#### [Task statement]
The records should be restated exactly from their first line through the line with "ln_ffn_g: float32 [2, 1024]" in it.

───── Material for the task

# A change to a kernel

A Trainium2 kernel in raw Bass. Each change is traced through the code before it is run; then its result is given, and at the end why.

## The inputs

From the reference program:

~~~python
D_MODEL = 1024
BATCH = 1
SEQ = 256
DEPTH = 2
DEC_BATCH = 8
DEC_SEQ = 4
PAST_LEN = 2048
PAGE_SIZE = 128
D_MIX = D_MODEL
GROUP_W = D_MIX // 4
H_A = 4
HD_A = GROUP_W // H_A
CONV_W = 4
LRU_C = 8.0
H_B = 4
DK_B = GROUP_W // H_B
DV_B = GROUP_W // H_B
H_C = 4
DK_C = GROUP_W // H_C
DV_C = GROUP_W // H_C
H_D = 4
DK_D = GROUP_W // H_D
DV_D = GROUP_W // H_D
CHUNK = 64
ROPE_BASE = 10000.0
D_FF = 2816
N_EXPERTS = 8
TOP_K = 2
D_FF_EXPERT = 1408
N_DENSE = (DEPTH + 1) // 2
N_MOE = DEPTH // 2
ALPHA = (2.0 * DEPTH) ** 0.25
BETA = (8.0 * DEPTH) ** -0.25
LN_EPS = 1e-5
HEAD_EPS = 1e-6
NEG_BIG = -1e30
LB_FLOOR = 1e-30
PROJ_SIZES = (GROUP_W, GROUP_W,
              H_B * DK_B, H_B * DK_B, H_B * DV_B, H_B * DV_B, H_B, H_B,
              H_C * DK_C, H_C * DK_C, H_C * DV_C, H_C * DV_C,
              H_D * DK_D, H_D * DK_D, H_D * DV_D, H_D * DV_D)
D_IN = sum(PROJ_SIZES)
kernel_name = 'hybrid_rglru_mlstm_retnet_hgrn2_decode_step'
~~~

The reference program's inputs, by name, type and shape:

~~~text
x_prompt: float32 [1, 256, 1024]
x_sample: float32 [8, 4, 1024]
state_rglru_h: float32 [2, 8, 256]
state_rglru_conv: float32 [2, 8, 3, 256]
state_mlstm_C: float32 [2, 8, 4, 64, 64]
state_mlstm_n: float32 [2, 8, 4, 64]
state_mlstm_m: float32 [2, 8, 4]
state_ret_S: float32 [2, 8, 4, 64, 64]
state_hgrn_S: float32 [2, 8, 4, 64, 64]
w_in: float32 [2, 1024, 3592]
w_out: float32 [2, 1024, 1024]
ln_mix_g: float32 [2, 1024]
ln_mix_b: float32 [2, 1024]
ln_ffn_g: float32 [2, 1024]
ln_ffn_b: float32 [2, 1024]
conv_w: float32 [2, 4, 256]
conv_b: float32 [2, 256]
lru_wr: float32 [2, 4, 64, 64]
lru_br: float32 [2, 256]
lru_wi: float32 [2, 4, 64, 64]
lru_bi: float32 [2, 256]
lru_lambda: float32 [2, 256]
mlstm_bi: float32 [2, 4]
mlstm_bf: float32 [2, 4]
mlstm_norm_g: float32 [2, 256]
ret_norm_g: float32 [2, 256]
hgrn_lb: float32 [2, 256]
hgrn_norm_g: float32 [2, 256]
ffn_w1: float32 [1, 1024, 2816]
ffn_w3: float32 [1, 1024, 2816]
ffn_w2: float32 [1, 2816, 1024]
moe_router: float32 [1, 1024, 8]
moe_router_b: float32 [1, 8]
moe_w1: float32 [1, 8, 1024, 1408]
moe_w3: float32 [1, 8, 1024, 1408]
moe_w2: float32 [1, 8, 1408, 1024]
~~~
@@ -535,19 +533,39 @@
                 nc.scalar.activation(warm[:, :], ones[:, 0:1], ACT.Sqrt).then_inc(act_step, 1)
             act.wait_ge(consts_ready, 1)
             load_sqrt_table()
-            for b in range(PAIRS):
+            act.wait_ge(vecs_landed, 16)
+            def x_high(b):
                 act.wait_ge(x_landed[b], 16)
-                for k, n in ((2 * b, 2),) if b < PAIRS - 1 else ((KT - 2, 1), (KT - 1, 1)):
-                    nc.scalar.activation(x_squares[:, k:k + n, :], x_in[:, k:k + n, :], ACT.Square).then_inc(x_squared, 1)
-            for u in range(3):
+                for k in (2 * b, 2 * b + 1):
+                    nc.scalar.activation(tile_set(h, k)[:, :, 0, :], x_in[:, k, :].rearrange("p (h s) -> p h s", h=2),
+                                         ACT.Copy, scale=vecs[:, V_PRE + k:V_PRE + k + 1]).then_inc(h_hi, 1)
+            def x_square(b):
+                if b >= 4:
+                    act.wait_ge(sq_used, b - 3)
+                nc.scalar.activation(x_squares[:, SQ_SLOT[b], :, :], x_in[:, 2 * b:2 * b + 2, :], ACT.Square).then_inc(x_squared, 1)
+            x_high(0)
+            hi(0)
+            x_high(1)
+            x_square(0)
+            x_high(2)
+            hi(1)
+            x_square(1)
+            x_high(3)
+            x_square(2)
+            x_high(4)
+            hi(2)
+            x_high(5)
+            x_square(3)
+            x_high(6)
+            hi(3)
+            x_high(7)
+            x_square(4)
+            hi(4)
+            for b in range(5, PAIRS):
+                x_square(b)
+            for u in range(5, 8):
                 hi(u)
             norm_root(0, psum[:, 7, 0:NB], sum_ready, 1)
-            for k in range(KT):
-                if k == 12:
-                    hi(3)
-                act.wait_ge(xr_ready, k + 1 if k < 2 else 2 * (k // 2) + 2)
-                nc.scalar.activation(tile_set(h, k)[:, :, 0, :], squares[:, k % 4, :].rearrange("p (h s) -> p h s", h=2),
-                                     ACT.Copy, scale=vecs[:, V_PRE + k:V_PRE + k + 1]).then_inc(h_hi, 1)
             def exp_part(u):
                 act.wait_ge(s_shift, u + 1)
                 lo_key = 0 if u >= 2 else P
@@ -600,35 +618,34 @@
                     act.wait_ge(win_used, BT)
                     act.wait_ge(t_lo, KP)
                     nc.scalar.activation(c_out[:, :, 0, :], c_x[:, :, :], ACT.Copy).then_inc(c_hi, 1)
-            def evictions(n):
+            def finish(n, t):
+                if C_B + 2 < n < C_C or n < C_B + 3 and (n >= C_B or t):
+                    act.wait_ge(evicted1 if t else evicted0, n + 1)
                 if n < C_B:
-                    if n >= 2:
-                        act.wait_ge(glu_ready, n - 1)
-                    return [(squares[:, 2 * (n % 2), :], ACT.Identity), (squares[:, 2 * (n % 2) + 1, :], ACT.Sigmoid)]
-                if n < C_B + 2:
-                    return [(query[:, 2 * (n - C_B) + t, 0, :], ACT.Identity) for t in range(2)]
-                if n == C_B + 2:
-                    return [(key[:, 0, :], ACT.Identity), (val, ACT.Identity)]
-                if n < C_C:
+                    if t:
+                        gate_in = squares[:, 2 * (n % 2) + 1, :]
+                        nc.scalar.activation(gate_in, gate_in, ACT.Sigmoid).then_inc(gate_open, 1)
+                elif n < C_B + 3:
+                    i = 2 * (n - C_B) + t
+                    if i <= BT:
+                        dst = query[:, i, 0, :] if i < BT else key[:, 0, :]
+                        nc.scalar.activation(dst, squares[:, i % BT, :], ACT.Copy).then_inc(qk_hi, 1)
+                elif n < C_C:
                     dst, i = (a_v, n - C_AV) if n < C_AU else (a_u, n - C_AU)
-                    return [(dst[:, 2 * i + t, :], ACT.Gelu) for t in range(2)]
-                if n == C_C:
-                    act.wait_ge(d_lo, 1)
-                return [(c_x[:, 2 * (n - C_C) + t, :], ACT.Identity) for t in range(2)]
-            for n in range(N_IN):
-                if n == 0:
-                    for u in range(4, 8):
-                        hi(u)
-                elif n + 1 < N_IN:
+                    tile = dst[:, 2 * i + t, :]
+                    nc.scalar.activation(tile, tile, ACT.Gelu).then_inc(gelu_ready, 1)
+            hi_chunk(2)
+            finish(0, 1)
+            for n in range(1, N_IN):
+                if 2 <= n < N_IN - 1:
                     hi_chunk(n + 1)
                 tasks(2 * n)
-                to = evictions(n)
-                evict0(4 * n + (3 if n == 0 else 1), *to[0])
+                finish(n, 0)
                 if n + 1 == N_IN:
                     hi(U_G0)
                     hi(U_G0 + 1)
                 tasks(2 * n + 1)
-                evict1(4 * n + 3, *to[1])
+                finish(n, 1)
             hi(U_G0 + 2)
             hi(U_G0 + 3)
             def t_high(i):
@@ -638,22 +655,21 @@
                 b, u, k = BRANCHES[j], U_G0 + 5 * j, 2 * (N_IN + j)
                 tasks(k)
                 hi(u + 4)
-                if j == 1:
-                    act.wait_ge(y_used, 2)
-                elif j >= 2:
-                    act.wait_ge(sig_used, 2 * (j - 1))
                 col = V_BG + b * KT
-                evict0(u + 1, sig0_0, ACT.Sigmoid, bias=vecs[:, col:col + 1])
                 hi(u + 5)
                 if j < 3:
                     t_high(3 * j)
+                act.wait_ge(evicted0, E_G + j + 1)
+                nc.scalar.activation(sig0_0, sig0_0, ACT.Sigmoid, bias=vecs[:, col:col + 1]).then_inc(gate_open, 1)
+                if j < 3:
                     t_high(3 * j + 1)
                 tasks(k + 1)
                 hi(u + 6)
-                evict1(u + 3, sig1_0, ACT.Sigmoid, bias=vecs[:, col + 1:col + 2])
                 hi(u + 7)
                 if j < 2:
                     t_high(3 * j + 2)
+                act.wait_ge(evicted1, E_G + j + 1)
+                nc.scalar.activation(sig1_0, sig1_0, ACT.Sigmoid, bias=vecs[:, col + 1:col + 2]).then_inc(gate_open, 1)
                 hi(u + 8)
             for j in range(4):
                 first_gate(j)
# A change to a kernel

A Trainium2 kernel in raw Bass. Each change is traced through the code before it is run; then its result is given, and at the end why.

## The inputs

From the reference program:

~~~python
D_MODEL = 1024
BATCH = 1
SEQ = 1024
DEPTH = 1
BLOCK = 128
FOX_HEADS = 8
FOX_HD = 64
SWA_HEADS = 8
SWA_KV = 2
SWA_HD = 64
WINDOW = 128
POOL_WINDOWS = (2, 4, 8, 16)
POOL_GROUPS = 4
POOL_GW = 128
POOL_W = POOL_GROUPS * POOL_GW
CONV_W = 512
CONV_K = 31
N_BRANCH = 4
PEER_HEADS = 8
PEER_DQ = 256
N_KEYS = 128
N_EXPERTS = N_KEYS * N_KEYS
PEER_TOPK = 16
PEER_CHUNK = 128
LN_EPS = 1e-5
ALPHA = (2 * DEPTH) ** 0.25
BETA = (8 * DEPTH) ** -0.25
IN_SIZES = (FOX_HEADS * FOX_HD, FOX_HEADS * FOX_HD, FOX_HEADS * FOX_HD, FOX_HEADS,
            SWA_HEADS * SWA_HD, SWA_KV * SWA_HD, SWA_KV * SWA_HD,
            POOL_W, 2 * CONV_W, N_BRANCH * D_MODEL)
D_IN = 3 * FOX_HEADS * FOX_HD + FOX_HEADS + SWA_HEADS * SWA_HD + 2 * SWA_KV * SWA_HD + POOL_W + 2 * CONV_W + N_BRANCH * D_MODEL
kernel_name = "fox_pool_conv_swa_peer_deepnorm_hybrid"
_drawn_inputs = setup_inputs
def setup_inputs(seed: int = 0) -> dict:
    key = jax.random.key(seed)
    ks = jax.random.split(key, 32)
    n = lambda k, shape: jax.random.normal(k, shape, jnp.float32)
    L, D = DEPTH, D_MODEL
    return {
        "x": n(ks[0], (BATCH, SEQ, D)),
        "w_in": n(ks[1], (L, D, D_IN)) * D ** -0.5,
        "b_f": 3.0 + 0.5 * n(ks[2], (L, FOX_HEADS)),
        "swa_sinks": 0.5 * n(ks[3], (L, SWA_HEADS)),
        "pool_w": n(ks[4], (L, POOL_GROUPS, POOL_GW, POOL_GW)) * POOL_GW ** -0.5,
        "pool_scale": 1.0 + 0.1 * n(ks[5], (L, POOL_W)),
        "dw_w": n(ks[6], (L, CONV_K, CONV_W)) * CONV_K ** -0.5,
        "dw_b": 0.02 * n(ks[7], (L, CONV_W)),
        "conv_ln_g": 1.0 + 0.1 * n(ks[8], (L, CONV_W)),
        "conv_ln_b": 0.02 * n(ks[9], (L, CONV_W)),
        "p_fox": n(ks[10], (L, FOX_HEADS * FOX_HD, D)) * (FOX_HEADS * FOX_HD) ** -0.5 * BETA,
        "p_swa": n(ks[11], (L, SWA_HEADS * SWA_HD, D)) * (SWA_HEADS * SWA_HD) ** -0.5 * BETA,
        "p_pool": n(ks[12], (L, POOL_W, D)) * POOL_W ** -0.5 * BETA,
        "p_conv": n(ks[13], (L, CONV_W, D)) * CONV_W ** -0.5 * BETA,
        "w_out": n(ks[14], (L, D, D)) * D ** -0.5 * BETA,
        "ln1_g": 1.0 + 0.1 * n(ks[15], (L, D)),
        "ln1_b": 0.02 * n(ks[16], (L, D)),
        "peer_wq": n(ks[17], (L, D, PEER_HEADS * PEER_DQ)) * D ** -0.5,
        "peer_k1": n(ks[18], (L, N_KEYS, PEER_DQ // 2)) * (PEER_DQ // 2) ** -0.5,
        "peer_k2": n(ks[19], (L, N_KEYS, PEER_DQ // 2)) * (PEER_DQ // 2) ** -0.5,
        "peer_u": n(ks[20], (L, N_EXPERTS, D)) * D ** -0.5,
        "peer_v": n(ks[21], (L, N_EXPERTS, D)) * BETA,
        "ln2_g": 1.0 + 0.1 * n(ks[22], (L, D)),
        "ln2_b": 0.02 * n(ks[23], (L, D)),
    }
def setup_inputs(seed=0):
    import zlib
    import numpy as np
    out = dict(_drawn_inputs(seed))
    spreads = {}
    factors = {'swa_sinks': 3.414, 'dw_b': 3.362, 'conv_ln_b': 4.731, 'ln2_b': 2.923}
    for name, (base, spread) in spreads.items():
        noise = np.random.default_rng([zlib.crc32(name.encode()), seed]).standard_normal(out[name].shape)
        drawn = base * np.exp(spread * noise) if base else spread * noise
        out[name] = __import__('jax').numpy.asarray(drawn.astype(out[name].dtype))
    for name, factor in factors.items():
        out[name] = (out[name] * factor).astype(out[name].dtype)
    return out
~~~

──────────

#### [Written response]
# A change to a kernel

A Trainium2 kernel in raw Bass. Each change is traced through the code before it is run; then its result is given, and at the end why.

## The inputs

From the reference program:

~~~python
D_MODEL = 1024
BATCH = 1
SEQ = 256
DEPTH = 2
DEC_BATCH = 8
DEC_SEQ = 4
PAST_LEN = 2048
PAGE_SIZE = 128
D_MIX = D_MODEL
GROUP_W = D_MIX // 4
H_A = 4
HD_A = GROUP_W // H_A
CONV_W = 4
LRU_C = 8.0
H_B = 4
DK_B = GROUP_W // H_B
DV_B = GROUP_W // H_B
H_C = 4
DK_C = GROUP_W // H_C
DV_C = GROUP_W // H_C
H_D = 4
DK_D = GROUP_W // H_D
DV_D = GROUP_W // H_D
CHUNK = 64
ROPE_BASE = 10000.0
D_FF = 2816
N_EXPERTS = 8
TOP_K = 2
D_FF_EXPERT = 1408
N_DENSE = (DEPTH + 1) // 2
N_MOE = DEPTH // 2
ALPHA = (2.0 * DEPTH) ** 0.25
BETA = (8.0 * DEPTH) ** -0.25
LN_EPS = 1e-5
HEAD_EPS = 1e-6
NEG_BIG = -1e30
LB_FLOOR = 1e-30
PROJ_SIZES = (GROUP_W, GROUP_W,
              H_B * DK_B, H_B * DK_B, H_B * DV_B, H_B * DV_B, H_B, H_B,
              H_C * DK_C, H_C * DK_C, H_C * DV_C, H_C * DV_C,
              H_D * DK_D, H_D * DK_D, H_D * DV_D, H_D * DV_D)
D_IN = sum(PROJ_SIZES)
kernel_name = 'hybrid_rglru_mlstm_retnet_hgrn2_decode_step'
~~~

The reference program's inputs, by name, type and shape:

~~~text
x_prompt: float32 [1, 256, 1024]
x_sample: float32 [8, 4, 1024]
state_rglru_h: float32 [2, 8, 256]
state_rglru_conv: float32 [2, 8, 3, 256]
state_mlstm_C: float32 [2, 8, 4, 64, 64]
state_mlstm_n: float32 [2, 8, 4, 64]
state_mlstm_m: float32 [2, 8, 4]
state_ret_S: float32 [2, 8, 4, 64, 64]
state_hgrn_S: float32 [2, 8, 4, 64, 64]
w_in: float32 [2, 1024, 3592]
w_out: float32 [2, 1024, 1024]
ln_mix_g: float32 [2, 1024]
ln_mix_b: float32 [2, 1024]
ln_ffn_g: float32 [2, 1024]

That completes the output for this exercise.